» Problem details
Show all lines of the listing that hold the word "partition".

» Data supplied
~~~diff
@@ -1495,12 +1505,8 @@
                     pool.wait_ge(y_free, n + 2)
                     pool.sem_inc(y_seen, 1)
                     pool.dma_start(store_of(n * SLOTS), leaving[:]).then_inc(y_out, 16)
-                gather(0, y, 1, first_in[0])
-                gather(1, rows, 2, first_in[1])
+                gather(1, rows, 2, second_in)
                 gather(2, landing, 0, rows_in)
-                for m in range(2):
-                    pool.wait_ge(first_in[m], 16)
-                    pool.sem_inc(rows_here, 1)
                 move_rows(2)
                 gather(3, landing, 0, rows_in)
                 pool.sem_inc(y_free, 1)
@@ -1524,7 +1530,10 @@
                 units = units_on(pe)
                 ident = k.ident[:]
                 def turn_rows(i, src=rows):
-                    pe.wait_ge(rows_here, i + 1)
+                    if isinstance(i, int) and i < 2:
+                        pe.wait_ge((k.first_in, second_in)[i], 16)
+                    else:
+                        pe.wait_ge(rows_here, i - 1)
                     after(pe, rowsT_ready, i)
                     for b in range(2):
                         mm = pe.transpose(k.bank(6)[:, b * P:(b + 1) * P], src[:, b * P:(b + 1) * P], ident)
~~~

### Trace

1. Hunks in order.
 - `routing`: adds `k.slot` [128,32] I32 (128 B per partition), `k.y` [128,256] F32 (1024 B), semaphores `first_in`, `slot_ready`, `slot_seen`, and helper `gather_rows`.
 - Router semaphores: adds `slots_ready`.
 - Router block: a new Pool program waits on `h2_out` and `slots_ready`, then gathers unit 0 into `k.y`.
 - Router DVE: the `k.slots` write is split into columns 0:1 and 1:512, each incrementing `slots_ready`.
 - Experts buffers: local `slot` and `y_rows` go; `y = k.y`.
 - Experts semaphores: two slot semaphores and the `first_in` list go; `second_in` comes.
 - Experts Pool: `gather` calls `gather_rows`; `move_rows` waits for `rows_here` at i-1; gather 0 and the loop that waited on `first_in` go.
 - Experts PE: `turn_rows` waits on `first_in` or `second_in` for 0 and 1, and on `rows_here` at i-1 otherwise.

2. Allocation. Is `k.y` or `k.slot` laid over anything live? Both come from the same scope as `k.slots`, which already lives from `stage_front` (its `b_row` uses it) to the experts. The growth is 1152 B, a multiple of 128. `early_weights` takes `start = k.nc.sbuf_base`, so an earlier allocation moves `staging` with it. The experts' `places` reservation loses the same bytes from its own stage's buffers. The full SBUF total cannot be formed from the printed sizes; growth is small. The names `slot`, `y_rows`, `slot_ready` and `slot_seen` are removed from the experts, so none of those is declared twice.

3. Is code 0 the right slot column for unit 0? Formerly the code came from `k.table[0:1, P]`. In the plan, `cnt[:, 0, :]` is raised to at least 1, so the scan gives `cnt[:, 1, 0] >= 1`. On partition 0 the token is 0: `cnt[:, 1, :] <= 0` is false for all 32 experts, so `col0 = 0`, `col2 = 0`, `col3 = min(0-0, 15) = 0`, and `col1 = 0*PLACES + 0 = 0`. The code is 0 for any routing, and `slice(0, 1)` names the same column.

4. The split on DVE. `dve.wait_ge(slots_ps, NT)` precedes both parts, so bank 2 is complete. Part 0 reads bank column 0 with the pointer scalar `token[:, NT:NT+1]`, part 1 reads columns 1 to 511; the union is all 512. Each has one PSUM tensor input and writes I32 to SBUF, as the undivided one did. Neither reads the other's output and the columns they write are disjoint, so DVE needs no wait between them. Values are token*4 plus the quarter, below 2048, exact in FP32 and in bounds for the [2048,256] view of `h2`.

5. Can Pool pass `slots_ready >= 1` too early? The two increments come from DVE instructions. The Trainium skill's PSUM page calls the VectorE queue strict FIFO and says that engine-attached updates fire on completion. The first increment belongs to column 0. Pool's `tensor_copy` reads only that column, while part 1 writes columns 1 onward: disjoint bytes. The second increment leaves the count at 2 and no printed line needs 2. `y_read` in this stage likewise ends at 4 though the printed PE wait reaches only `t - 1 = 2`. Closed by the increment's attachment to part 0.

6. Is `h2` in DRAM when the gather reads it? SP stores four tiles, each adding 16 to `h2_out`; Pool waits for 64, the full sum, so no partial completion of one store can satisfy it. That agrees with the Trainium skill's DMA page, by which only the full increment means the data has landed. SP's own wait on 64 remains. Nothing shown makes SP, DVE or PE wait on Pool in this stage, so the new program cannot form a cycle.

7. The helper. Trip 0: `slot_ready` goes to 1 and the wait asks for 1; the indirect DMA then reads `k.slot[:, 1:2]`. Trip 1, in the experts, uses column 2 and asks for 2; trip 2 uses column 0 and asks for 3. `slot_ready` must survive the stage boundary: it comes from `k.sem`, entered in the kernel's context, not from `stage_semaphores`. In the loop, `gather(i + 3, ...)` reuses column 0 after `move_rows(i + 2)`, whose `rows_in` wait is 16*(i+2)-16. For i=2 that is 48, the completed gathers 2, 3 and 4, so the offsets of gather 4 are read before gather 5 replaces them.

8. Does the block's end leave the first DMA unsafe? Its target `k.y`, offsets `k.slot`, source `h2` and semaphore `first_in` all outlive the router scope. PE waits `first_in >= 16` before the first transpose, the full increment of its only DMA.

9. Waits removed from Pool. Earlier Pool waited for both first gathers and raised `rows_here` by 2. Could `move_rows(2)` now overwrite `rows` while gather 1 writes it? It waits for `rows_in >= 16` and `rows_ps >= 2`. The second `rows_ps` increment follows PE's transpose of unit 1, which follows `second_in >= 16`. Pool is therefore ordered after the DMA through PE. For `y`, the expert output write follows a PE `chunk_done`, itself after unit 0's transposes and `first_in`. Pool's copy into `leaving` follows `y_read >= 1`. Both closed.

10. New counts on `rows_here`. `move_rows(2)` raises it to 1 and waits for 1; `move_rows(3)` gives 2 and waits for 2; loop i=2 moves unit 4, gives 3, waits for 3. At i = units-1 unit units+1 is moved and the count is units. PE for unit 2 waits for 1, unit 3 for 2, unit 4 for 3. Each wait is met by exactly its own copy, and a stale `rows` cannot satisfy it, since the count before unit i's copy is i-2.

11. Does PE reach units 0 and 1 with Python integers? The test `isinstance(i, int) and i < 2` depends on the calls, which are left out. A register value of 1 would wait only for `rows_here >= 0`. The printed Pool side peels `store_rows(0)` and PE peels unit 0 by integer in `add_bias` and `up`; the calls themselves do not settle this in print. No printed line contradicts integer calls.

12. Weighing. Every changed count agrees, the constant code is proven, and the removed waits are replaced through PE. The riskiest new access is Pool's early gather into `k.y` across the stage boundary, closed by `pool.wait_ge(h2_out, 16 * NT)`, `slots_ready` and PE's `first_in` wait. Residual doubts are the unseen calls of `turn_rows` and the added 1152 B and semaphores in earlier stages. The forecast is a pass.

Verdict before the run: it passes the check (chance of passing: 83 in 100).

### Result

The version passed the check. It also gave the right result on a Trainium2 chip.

» Your response
 - `routing`: adds `k.slot` [128,32] I32 (128 B per partition), `k.y` [128,256] F32 (1024 B), semaphores `first_in`, `slot_ready`, `slot_seen`, and helper `gather_rows`.
3. Is code 0 the right slot column for unit 0? Formerly the code came from `k.table[0:1, P]`. In the plan, `cnt[:, 0, :]` is raised to at least 1, so the scan gives `cnt[:, 1, 0] >= 1`. On partition 0 the token is 0: `cnt[:, 1, :] <= 0` is false for all 32 experts, so `col0 = 0`, `col2 = 0`, `col3 = min(0-0, 15) = 0`, and `col1 = 0*PLACES + 0 = 0`. The code is 0 for any routing, and `slice(0, 1)` names the same column.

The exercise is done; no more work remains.